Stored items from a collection

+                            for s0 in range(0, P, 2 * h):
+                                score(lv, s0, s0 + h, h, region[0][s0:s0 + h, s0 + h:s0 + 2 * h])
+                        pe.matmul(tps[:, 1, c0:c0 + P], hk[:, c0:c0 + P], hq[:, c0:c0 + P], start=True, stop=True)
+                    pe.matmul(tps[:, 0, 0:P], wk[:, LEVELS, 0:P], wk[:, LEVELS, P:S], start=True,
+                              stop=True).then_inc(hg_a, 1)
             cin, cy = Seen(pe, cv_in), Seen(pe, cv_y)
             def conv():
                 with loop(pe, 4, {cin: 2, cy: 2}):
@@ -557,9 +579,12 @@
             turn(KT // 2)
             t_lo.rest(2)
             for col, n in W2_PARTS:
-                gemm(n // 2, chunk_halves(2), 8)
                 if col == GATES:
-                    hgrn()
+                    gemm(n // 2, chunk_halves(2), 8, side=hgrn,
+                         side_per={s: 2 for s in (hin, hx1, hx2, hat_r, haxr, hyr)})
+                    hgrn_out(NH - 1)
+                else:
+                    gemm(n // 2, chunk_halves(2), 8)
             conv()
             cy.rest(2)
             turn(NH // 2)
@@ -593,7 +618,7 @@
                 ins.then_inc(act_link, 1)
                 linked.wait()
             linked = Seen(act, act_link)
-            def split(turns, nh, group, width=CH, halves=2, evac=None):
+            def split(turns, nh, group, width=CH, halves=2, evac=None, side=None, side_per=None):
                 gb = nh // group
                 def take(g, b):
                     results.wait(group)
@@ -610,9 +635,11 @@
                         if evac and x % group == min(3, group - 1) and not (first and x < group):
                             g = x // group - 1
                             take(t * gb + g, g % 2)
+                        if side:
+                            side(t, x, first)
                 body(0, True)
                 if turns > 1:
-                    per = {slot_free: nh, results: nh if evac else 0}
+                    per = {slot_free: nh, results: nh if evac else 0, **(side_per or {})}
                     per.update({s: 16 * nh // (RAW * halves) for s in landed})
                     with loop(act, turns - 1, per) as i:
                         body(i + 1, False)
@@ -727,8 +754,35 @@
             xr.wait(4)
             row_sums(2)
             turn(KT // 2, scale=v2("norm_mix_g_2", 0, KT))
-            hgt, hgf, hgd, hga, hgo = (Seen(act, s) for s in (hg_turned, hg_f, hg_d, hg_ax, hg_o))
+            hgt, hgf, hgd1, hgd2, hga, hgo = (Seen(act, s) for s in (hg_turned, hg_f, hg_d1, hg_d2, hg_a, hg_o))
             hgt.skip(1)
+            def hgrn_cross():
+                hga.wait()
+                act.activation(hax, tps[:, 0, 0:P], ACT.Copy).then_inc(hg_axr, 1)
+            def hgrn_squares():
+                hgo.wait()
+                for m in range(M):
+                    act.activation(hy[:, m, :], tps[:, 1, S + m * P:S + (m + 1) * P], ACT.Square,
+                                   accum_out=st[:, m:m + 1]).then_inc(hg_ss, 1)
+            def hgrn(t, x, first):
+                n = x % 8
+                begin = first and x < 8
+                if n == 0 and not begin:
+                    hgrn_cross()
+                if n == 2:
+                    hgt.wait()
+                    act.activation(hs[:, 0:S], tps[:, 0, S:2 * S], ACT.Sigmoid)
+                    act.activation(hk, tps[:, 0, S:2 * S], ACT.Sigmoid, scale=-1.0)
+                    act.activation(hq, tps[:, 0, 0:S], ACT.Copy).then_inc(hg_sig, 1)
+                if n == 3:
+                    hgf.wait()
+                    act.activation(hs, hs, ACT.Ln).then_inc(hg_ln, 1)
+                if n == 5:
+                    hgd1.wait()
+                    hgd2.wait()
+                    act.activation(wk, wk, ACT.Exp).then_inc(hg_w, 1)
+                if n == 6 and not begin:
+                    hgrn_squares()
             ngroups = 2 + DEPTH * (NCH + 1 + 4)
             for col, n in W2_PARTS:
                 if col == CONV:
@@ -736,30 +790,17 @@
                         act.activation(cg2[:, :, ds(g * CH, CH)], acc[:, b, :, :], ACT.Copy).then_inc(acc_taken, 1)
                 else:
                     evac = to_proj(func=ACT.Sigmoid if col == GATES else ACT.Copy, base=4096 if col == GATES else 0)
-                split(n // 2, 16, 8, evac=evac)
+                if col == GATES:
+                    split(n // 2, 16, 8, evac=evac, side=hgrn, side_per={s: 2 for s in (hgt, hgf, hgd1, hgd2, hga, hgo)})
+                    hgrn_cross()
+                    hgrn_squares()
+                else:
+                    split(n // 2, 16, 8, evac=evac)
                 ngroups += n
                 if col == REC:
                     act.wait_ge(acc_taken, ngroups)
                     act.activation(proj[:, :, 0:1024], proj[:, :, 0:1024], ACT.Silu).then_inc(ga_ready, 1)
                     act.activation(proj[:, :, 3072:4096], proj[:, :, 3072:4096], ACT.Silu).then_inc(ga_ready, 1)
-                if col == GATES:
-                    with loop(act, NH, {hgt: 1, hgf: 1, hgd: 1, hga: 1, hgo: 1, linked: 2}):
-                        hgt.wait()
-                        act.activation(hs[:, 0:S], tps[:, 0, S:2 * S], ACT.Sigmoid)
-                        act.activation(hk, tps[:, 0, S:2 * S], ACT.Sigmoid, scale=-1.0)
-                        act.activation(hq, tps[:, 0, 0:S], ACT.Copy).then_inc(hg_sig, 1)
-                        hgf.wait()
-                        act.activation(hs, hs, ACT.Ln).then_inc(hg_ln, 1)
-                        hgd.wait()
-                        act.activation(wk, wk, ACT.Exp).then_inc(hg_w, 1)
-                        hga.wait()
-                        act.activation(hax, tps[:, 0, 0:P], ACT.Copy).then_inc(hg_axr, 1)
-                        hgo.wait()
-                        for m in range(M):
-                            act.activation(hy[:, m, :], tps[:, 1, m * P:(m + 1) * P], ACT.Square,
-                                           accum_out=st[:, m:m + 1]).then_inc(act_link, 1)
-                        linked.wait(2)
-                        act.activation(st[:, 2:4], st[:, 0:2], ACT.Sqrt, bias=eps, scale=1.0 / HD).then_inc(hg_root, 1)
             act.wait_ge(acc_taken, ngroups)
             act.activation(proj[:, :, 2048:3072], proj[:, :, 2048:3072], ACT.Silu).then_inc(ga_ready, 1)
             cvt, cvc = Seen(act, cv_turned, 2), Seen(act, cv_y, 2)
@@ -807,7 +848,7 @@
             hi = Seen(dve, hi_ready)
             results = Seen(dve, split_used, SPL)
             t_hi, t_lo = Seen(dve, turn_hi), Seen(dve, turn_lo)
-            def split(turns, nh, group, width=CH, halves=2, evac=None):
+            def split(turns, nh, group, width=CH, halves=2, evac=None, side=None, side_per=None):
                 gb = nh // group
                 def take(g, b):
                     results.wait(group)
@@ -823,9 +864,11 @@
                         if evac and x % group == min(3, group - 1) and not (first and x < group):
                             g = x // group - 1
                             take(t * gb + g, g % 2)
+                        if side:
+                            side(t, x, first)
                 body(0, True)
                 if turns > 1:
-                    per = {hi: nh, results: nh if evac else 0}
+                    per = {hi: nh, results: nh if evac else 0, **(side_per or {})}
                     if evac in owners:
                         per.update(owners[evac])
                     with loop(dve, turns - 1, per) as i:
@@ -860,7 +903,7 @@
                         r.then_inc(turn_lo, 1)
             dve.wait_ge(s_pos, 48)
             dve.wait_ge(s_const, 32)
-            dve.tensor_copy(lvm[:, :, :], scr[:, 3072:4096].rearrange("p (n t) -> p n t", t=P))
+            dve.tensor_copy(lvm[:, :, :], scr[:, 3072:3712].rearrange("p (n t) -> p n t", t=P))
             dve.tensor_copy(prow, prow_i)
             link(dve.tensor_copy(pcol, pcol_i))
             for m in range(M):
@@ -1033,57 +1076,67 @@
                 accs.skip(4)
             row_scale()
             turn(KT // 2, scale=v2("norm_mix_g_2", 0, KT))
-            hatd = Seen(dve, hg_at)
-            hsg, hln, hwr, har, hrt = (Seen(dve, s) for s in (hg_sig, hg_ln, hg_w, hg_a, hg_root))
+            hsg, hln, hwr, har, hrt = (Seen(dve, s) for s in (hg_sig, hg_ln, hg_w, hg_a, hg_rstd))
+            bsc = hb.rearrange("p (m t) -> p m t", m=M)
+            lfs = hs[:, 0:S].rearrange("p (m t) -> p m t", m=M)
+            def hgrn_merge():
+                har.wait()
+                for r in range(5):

* * *

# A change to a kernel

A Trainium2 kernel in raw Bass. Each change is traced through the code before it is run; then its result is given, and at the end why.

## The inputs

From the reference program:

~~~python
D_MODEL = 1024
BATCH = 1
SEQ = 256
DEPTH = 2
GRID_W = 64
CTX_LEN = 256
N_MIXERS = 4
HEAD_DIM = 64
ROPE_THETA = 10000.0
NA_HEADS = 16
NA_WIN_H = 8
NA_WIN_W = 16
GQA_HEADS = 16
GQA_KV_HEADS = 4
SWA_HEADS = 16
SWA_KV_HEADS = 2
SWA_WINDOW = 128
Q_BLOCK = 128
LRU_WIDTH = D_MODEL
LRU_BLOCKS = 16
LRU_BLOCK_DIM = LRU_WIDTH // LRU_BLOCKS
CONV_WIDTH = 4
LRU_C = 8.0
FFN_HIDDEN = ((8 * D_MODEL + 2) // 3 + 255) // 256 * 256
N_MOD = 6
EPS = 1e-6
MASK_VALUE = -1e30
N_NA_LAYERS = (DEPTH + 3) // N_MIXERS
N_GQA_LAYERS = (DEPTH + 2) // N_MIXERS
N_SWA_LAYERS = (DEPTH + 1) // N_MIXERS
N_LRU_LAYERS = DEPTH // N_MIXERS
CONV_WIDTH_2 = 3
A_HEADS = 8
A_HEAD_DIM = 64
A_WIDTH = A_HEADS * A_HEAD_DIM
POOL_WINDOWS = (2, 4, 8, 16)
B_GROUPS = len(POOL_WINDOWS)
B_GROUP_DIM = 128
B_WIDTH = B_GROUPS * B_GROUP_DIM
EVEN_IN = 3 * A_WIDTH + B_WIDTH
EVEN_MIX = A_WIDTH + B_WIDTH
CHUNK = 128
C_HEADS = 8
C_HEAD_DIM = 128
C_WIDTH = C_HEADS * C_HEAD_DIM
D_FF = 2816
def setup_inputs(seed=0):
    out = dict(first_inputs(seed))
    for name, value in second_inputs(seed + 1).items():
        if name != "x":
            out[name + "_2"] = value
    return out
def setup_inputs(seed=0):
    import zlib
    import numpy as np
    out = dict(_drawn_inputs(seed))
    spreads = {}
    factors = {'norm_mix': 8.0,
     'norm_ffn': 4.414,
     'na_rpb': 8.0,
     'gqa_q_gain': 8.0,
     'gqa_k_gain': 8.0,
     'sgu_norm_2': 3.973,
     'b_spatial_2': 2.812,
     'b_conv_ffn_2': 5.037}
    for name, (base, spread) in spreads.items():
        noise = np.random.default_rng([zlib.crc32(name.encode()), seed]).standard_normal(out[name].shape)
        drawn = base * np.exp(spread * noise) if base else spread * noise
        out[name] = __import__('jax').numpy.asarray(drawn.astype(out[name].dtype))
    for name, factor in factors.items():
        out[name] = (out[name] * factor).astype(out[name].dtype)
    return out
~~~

* * *

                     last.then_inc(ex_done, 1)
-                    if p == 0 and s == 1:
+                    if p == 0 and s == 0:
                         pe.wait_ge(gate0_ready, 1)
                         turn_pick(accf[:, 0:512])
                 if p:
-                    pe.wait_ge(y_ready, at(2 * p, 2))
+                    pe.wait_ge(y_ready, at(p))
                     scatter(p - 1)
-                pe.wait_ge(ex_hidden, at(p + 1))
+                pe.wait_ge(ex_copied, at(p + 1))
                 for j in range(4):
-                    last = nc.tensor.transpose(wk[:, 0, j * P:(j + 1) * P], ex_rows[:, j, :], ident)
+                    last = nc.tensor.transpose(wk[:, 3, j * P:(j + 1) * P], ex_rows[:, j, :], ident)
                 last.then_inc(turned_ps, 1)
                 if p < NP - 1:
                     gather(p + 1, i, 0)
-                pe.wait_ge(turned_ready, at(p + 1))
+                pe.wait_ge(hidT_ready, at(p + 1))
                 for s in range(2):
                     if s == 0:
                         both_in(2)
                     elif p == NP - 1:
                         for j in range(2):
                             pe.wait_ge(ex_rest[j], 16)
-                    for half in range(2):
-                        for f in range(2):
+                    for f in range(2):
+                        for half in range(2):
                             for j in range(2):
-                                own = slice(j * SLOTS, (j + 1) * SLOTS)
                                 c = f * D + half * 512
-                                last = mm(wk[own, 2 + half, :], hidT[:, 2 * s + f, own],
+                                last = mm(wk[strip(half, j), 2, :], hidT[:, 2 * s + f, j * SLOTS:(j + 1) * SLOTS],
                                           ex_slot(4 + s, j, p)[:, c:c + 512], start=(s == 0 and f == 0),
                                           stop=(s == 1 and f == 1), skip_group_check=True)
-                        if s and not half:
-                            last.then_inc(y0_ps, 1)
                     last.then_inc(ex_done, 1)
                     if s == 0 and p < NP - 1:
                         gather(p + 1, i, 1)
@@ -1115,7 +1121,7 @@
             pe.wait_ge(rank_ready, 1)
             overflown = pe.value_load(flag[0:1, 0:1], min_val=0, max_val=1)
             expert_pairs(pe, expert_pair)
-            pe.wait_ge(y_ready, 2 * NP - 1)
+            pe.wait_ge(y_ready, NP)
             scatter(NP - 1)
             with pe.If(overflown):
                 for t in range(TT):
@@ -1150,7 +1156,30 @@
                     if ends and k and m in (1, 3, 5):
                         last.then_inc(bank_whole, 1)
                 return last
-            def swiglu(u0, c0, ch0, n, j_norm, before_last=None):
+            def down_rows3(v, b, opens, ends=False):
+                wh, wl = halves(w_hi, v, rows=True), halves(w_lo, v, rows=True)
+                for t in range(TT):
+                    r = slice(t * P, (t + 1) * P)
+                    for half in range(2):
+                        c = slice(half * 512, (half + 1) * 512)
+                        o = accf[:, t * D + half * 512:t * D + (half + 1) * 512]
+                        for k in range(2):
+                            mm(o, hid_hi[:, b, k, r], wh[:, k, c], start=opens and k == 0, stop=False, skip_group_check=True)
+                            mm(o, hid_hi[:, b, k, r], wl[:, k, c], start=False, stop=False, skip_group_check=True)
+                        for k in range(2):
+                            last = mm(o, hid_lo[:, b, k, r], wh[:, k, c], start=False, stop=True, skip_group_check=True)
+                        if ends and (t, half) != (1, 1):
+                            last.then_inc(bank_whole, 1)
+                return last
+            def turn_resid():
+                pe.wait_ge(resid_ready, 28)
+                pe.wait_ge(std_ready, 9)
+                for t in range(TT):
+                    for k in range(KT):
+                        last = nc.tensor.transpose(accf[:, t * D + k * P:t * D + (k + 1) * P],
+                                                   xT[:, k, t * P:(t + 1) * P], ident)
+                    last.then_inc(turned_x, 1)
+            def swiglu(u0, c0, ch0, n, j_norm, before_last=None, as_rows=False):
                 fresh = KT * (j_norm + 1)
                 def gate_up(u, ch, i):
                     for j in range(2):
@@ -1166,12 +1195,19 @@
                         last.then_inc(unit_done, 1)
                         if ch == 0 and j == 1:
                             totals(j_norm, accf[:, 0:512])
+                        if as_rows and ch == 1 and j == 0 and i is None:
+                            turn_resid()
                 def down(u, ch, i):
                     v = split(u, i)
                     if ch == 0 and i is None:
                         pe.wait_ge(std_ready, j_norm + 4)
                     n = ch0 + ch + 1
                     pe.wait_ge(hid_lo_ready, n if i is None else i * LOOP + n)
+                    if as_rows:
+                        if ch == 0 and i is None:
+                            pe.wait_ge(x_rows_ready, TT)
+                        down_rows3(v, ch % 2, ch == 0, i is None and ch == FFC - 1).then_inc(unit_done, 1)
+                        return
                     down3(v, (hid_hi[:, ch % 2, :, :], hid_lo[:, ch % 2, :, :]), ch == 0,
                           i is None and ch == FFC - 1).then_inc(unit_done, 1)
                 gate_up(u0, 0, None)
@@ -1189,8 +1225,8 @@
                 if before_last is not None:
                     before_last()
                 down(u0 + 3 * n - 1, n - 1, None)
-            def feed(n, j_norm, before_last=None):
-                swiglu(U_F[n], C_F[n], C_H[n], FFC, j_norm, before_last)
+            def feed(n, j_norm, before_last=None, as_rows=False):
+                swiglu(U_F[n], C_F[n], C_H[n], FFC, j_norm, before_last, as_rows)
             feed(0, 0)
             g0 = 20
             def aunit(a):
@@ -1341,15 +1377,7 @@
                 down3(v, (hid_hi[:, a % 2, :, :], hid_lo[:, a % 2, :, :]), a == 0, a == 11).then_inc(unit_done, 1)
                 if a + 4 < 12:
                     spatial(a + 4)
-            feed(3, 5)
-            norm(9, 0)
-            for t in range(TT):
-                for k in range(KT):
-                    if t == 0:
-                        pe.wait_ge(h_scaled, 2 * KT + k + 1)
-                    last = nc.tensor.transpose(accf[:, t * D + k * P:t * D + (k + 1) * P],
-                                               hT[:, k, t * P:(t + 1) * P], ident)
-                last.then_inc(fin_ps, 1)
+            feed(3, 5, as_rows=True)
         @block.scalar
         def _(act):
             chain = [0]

• **Required action**:
In how many lines of the data above does the word "kernel" occur? Only the number is wanted.

• **Problem solution**:
2